=== Section Start ===
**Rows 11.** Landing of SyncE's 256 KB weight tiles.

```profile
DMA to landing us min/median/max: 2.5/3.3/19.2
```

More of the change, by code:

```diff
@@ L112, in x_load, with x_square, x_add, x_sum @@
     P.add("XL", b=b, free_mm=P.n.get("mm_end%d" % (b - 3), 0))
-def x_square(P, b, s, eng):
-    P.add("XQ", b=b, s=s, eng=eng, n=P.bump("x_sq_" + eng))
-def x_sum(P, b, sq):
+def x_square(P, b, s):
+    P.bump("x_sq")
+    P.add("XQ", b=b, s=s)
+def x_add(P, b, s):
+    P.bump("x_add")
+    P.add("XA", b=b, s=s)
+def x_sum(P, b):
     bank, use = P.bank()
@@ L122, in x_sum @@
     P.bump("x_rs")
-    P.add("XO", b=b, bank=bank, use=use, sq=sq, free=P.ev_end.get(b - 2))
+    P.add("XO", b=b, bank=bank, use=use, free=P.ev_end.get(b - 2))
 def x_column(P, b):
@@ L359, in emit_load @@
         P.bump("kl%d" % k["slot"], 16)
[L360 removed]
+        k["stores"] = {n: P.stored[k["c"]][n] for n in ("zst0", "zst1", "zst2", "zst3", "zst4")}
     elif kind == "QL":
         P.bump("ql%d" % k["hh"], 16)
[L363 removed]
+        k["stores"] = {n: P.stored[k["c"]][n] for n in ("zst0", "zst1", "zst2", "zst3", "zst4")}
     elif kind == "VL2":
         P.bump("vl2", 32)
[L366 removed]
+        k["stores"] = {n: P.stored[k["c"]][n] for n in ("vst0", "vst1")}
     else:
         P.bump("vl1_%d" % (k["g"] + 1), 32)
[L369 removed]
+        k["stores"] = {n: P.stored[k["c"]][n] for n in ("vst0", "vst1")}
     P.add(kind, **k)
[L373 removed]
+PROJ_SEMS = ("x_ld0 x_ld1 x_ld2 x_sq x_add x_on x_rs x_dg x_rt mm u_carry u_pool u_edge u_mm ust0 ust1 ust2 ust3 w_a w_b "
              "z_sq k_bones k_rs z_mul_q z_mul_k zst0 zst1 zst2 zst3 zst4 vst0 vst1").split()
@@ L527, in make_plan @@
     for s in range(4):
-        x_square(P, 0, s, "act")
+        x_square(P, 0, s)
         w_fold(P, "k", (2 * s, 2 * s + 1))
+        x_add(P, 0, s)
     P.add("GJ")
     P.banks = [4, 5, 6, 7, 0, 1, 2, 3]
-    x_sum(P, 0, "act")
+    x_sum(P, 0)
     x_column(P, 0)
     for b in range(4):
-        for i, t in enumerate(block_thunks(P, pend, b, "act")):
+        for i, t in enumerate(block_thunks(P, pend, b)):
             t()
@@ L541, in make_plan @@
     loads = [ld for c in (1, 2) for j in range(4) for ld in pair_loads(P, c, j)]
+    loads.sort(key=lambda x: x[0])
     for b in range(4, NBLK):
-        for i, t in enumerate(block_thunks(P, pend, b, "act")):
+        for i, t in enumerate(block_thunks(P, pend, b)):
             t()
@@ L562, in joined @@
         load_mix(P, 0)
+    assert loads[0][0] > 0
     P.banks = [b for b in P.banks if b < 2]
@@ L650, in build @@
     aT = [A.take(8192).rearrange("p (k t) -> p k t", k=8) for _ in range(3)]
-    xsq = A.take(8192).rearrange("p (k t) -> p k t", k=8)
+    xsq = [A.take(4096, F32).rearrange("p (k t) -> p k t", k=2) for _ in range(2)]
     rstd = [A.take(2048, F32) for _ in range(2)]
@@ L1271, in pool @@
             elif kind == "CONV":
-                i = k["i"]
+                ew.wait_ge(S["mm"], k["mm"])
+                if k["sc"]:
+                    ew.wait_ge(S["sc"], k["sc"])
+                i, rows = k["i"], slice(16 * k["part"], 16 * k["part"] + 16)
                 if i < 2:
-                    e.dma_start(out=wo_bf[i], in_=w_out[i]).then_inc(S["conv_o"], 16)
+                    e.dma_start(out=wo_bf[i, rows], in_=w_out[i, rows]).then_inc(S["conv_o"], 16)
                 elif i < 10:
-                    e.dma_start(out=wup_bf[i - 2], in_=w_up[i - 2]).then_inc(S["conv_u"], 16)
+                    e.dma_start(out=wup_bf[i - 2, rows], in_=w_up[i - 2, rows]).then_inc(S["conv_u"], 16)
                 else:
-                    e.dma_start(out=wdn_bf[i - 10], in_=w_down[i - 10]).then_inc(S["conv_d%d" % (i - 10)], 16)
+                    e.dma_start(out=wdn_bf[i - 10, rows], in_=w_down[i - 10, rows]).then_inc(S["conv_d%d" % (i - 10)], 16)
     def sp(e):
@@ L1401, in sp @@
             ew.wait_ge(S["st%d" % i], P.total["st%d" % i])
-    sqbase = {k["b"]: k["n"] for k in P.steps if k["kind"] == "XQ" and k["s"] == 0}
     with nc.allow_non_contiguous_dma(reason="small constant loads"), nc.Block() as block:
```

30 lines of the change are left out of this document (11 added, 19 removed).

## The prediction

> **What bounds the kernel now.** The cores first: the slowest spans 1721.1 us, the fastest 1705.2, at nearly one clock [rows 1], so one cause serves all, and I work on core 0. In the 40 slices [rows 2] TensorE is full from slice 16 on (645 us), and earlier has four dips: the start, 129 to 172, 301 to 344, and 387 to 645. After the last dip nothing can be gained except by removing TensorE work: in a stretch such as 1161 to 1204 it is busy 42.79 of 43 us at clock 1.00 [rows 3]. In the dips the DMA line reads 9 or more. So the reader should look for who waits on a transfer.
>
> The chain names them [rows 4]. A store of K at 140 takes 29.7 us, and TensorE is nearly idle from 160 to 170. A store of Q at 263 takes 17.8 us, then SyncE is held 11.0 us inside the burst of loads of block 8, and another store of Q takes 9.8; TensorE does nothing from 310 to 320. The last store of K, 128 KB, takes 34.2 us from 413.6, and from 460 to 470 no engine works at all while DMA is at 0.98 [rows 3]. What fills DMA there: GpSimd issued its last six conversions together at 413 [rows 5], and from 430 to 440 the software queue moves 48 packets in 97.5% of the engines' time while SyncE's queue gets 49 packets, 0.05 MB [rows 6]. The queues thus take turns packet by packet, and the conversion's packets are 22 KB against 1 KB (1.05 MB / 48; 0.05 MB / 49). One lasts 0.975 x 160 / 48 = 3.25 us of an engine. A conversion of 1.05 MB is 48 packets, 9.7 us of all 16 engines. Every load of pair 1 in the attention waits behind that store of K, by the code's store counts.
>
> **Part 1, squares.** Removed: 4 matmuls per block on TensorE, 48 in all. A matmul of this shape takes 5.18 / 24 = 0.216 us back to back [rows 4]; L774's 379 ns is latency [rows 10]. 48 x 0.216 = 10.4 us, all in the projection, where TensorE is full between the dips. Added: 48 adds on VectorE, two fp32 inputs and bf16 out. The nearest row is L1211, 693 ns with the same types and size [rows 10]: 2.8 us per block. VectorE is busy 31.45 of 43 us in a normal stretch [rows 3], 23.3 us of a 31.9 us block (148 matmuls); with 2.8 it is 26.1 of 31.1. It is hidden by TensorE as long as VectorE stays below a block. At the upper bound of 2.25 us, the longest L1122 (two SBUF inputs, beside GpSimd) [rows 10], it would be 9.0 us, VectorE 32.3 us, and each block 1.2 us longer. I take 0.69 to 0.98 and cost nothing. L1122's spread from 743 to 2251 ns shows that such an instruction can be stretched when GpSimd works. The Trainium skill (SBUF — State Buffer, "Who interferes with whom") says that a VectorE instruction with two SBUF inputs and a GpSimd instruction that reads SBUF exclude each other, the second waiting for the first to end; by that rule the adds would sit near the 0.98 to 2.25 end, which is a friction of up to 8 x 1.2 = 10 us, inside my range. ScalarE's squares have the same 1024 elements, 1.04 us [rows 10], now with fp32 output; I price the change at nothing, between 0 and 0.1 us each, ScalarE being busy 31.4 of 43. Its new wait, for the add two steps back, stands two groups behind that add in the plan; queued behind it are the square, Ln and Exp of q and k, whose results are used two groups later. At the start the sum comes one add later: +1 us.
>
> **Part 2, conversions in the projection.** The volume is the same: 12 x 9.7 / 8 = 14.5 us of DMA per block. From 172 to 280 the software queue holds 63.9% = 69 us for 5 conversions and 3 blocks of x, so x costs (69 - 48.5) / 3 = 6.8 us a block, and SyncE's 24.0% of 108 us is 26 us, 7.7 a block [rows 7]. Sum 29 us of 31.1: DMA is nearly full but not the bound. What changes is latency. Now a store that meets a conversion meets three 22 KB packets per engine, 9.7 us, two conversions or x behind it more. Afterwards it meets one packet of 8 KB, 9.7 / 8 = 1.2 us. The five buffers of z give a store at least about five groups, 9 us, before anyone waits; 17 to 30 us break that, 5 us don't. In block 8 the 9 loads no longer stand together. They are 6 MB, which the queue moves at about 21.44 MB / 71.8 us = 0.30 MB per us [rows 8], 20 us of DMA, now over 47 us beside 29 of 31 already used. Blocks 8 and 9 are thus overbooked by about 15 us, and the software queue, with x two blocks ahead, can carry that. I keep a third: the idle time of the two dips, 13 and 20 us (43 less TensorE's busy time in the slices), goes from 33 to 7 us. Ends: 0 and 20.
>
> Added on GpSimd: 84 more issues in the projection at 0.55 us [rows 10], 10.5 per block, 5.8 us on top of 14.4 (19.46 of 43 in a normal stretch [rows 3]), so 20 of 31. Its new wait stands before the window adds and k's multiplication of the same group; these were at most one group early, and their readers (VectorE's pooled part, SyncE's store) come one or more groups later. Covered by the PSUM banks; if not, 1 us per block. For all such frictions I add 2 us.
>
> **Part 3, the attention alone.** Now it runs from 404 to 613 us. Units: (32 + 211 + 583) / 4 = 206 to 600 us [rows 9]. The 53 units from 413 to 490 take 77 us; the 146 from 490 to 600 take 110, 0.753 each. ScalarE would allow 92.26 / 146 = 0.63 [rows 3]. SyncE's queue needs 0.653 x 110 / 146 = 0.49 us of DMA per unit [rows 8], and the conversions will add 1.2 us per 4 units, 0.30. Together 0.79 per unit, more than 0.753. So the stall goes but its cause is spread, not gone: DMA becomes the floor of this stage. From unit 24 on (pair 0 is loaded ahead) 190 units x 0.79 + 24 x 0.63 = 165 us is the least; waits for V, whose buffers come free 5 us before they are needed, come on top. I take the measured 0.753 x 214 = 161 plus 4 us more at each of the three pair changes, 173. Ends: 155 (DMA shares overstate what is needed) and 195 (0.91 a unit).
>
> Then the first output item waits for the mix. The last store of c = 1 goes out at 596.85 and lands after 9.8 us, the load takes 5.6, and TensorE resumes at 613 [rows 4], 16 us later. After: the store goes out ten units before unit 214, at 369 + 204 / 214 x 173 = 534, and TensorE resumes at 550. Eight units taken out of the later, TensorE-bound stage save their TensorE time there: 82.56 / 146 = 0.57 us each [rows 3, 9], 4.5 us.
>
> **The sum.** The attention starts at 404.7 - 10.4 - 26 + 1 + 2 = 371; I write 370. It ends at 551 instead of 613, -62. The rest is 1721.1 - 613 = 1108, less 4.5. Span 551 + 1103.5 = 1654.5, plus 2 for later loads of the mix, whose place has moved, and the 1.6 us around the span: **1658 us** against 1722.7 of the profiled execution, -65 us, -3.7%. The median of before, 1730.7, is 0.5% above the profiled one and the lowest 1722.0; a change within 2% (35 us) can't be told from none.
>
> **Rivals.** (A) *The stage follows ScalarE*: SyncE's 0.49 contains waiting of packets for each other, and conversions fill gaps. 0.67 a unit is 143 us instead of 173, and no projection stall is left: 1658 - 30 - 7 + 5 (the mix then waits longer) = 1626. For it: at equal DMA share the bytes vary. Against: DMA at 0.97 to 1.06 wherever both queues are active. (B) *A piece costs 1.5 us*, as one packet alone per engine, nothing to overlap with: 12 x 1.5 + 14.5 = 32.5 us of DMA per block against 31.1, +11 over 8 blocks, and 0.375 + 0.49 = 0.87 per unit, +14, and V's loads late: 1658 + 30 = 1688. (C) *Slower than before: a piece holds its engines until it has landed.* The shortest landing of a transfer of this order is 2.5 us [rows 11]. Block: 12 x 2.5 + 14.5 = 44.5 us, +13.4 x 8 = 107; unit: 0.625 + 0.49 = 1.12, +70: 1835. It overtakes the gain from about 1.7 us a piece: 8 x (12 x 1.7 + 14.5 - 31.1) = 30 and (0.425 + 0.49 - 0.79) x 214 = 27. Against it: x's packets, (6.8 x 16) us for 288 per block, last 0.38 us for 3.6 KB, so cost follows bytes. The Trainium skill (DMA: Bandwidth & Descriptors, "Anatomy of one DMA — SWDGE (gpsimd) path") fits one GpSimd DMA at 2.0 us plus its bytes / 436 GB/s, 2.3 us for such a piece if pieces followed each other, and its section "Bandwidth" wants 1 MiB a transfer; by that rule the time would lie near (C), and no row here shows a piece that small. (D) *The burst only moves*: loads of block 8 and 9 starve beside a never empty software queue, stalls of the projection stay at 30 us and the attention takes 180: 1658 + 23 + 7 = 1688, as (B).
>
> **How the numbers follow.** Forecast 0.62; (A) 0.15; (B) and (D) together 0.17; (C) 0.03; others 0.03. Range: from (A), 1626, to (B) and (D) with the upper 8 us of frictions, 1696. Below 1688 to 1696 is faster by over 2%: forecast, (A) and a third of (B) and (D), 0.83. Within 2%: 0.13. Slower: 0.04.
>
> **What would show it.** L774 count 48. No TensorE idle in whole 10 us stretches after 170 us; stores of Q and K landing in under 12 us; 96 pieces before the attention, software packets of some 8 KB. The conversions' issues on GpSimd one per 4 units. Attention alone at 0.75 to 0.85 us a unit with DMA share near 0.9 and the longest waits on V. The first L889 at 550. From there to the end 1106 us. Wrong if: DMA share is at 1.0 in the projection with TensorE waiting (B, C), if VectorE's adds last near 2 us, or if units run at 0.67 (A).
=== Section End ===
=== Section Start ===
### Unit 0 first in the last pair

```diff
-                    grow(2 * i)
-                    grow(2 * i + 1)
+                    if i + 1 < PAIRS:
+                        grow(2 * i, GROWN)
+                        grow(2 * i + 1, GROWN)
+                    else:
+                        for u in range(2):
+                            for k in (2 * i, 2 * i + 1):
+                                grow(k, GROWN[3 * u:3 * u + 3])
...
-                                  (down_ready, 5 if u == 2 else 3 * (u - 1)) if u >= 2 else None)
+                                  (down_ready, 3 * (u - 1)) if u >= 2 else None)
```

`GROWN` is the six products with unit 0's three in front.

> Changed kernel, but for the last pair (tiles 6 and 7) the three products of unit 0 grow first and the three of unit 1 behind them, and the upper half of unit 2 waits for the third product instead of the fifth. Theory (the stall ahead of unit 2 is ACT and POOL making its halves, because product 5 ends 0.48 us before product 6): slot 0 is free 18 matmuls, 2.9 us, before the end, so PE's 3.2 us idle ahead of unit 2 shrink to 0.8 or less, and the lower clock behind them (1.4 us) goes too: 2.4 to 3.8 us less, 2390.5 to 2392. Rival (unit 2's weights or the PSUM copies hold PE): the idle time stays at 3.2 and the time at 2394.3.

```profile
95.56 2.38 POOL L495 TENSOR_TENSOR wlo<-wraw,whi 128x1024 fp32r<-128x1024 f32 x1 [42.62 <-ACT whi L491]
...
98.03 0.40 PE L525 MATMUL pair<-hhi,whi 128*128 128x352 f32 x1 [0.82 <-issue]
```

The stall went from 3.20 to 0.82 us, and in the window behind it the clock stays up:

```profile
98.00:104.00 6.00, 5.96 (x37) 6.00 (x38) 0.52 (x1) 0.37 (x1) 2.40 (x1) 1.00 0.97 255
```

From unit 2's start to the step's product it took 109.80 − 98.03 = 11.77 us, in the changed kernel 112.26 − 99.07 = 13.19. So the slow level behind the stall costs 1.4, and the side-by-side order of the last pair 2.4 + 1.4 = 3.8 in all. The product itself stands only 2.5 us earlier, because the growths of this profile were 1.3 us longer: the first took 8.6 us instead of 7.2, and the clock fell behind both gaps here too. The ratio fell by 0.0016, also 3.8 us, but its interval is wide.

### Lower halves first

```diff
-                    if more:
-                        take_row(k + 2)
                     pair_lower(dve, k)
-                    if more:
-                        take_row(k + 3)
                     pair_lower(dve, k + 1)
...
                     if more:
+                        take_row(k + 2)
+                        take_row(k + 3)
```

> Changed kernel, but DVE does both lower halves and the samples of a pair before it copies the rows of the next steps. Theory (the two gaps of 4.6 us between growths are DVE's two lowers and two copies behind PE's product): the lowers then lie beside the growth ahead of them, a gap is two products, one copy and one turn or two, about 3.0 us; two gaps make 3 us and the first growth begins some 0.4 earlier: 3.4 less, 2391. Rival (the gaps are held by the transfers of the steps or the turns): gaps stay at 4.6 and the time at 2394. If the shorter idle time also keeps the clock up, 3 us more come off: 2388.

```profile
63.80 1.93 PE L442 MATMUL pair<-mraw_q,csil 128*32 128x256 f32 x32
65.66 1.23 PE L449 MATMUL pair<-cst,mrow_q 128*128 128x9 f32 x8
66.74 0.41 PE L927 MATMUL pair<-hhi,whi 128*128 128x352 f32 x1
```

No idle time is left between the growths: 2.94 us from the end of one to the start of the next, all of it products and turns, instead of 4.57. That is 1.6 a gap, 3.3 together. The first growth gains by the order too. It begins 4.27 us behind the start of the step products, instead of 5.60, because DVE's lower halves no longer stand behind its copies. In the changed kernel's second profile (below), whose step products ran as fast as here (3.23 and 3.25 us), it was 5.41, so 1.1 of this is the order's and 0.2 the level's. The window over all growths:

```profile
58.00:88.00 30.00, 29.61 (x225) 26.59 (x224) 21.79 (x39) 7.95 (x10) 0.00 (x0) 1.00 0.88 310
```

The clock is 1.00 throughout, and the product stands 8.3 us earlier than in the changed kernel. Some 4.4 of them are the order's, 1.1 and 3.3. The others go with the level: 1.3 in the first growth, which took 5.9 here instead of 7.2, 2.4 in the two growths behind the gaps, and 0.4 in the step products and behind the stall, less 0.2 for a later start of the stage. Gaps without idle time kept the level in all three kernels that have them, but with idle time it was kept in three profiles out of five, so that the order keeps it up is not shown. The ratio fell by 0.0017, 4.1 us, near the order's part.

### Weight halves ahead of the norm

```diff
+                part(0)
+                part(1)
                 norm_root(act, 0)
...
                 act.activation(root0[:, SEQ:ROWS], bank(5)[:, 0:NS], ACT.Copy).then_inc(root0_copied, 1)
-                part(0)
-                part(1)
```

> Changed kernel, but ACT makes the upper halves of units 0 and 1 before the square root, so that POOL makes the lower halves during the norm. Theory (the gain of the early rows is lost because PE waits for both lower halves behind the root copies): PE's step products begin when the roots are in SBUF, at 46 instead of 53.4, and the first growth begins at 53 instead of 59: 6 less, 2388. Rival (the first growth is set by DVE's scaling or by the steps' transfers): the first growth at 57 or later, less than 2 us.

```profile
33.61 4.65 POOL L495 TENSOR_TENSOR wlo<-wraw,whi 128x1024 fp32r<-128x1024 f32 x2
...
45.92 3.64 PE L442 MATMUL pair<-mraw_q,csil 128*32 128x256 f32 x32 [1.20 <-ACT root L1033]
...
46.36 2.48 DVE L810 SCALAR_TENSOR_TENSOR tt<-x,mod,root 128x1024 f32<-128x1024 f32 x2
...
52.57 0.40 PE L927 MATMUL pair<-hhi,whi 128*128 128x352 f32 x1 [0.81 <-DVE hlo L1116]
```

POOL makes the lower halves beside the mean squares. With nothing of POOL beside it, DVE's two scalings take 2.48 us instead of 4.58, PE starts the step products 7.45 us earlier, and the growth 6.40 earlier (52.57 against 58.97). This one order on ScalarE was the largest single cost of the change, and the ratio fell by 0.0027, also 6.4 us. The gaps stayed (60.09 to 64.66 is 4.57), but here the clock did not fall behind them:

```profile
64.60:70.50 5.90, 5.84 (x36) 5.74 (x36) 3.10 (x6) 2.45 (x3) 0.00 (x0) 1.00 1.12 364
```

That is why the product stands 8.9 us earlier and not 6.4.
=== Section End ===
• [REQUIRED WORK]: Please go through the data and copy each line containing the word "wraw".

• [EXERCISE SOLUTION]:
95.56 2.38 POOL L495 TENSOR_TENSOR wlo<-wraw,whi 128x1024 fp32r<-128x1024 f32 x1 [42.62 <-ACT whi L491]
33.61 4.65 POOL L495 TENSOR_TENSOR wlo<-wraw,whi 128x1024 fp32r<-128x1024 f32 x2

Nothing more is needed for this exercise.